▶ [What you should do]: Copy each line of the listing below where the word "program" turns up.

▶ [Provided data]:

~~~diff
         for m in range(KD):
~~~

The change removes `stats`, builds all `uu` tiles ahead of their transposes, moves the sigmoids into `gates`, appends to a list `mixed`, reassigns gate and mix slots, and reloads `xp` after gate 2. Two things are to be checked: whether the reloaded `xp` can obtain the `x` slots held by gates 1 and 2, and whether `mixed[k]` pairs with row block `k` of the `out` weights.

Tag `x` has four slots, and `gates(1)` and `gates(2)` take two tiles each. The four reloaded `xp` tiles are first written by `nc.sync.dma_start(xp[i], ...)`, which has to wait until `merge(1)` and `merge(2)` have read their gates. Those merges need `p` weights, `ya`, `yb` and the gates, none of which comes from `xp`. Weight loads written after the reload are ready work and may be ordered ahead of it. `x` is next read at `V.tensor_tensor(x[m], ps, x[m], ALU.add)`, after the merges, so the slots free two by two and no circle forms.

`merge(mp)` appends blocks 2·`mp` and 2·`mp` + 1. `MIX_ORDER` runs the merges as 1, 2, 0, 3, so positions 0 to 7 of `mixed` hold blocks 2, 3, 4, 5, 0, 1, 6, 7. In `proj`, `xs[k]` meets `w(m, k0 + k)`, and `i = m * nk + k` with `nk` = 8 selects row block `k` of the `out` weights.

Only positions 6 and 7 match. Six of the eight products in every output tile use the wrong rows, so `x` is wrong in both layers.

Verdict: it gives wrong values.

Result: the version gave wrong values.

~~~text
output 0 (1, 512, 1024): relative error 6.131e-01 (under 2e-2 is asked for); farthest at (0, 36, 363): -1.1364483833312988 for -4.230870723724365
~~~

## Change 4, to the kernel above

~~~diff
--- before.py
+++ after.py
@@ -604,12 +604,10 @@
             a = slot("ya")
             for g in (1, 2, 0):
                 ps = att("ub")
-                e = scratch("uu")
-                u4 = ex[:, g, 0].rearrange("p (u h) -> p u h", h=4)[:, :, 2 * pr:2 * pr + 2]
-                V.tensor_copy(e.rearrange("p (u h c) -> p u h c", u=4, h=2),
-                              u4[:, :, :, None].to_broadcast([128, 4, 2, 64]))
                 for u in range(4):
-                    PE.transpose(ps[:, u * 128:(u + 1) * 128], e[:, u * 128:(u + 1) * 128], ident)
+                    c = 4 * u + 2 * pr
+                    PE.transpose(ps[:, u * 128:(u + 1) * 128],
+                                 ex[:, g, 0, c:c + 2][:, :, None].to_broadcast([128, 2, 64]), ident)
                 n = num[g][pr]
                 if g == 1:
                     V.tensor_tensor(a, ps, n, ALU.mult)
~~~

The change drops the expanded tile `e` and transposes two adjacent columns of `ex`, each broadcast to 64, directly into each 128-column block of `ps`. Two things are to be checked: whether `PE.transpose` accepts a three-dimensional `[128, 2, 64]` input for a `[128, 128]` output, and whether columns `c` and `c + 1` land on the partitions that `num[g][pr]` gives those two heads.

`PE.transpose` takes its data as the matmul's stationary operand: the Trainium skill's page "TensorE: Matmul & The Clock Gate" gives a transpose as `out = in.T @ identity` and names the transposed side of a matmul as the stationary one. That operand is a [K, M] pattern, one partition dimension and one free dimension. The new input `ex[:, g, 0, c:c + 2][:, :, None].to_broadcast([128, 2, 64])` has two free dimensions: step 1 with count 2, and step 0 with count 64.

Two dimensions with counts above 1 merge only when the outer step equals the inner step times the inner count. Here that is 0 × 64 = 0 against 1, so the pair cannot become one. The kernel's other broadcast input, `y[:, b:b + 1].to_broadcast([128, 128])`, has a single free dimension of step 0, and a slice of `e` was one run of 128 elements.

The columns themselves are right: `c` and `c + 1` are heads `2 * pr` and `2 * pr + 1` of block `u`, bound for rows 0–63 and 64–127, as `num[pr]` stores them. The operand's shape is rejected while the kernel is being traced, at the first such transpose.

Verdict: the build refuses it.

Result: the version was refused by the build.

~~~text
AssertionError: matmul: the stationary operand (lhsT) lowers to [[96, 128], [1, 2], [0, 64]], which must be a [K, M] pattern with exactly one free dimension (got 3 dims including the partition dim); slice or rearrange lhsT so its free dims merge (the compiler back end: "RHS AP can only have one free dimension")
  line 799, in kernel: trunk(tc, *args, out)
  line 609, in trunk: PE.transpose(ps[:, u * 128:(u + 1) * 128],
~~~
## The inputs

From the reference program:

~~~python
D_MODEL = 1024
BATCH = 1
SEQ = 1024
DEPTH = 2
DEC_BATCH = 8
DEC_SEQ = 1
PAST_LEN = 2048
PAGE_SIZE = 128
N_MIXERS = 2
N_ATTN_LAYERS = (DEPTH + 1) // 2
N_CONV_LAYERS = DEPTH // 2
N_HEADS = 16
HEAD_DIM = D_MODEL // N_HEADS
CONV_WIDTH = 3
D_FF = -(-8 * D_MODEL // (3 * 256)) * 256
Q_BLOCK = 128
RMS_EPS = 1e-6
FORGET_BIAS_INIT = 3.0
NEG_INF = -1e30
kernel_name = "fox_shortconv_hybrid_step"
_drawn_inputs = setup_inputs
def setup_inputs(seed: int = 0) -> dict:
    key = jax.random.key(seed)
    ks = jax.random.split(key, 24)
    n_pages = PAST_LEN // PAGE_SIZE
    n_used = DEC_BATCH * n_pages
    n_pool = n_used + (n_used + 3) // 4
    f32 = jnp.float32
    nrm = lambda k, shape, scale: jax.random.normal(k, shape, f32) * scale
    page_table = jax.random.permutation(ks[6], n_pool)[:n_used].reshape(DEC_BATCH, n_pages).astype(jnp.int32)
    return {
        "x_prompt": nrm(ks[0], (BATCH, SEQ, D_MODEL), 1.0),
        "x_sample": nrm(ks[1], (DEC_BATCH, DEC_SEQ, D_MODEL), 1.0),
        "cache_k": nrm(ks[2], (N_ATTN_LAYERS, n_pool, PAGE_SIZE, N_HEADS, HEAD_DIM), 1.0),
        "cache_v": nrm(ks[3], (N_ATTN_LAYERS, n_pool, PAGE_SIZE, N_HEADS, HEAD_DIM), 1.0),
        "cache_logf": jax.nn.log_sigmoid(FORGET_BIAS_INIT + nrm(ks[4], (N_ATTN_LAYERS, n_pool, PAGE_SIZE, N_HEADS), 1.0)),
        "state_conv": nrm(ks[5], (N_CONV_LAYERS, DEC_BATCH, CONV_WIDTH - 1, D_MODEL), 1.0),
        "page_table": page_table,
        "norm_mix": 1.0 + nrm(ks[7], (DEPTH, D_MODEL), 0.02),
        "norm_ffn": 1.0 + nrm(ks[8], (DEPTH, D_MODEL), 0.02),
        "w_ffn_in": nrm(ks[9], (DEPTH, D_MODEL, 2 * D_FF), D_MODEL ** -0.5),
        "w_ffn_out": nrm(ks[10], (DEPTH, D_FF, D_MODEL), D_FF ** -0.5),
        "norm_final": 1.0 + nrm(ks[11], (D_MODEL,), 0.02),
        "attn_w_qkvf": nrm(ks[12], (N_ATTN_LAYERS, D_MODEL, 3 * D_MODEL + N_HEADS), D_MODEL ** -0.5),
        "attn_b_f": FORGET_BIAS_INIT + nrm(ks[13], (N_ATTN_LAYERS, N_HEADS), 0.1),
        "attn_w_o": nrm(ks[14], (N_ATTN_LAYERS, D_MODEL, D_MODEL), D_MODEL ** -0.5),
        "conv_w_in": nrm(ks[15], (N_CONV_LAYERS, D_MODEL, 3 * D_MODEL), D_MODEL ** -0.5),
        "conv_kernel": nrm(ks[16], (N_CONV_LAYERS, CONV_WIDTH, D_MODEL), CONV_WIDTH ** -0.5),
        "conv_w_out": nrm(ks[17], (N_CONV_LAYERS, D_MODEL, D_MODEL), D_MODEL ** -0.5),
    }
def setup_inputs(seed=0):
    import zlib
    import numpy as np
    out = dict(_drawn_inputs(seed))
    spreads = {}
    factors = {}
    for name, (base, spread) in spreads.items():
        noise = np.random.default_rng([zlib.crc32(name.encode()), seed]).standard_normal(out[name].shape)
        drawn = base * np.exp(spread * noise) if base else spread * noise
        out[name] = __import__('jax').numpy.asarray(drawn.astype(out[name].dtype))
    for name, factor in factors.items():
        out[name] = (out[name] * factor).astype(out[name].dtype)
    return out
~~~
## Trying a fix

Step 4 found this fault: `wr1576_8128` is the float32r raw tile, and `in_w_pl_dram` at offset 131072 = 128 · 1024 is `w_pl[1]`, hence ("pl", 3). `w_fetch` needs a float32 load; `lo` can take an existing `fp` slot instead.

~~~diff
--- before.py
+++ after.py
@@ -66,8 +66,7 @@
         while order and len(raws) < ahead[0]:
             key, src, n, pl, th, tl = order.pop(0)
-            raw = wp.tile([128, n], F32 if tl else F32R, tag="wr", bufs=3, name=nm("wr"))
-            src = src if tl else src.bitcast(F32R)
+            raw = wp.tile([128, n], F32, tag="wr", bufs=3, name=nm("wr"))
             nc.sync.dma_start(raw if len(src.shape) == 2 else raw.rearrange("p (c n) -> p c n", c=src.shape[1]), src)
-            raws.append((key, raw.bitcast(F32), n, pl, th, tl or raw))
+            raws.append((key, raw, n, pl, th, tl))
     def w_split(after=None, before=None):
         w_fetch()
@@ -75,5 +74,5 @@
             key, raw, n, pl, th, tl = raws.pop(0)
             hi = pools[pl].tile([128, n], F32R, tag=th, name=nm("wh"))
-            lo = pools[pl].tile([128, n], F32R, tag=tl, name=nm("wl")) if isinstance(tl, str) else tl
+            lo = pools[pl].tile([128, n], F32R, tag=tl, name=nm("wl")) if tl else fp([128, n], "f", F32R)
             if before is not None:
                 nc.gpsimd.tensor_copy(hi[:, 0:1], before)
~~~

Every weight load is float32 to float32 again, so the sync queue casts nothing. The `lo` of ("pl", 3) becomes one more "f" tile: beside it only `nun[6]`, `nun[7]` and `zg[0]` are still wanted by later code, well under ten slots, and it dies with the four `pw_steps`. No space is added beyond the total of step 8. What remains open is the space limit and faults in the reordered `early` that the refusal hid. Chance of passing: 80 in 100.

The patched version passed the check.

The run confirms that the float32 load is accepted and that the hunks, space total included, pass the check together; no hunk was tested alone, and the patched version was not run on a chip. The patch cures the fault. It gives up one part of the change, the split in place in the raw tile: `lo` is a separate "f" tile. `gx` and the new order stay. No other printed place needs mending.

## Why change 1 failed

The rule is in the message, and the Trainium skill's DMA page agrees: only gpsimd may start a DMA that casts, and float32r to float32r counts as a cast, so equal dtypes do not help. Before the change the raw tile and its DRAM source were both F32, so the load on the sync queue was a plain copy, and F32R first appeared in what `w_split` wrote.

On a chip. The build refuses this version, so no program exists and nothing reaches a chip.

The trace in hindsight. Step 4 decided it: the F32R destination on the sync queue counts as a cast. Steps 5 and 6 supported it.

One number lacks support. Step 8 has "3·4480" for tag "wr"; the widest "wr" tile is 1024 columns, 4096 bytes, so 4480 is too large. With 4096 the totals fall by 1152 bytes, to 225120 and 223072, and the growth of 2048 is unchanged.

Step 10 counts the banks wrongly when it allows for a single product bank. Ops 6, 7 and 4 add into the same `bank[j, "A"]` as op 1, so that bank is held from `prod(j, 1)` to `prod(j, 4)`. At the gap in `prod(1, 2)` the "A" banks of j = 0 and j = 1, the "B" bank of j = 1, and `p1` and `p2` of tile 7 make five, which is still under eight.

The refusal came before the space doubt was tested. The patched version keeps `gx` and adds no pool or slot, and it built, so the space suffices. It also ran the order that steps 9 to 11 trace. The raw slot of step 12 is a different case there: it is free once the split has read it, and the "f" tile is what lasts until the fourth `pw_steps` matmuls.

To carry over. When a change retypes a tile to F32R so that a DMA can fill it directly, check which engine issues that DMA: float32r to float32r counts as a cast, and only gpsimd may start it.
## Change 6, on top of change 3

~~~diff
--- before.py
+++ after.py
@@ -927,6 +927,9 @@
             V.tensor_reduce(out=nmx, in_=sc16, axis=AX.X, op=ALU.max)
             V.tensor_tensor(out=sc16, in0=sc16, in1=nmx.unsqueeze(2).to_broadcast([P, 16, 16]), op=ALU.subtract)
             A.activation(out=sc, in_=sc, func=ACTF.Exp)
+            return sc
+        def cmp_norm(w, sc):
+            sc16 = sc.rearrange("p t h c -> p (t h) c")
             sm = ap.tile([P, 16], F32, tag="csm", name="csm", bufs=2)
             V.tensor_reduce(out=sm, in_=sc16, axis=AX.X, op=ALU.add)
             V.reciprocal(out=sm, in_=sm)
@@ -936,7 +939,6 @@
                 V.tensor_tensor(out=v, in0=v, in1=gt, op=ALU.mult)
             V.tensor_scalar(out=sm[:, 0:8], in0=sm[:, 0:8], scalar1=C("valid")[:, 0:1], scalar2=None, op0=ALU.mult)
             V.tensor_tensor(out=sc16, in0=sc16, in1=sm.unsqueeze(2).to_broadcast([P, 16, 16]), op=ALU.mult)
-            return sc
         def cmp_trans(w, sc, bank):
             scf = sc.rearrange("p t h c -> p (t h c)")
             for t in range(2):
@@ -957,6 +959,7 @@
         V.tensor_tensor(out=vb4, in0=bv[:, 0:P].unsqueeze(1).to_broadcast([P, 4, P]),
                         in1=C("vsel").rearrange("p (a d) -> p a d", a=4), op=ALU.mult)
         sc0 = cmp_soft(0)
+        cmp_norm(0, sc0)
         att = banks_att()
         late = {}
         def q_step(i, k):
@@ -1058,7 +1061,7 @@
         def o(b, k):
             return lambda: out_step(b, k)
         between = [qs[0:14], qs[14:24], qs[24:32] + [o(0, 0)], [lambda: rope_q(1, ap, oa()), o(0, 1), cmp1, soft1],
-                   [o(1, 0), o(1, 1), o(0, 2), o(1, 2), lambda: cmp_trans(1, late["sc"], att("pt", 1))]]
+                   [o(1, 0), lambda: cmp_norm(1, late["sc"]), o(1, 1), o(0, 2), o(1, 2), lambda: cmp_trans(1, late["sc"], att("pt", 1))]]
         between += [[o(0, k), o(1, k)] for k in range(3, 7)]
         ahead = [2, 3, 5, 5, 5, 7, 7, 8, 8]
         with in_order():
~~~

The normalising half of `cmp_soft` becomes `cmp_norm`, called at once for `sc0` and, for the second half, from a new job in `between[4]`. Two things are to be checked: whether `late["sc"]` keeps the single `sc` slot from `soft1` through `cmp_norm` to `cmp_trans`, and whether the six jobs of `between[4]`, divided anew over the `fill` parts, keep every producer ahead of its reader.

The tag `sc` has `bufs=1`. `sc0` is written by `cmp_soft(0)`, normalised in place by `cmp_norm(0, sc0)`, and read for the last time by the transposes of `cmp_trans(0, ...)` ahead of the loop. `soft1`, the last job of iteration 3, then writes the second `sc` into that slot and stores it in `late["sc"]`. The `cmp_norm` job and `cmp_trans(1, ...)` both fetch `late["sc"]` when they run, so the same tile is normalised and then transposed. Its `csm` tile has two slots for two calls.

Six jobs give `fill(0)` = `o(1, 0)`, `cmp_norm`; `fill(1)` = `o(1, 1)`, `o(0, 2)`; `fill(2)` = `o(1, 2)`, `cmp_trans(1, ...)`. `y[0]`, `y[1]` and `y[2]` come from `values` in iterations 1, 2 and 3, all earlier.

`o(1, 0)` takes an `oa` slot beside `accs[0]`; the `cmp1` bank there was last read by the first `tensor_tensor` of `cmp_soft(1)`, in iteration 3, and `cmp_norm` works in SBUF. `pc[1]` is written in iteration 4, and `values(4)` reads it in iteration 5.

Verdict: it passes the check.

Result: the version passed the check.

▶ [Solution]:
From the reference program:
On a chip. The build refuses this version, so no program exists and nothing reaches a chip.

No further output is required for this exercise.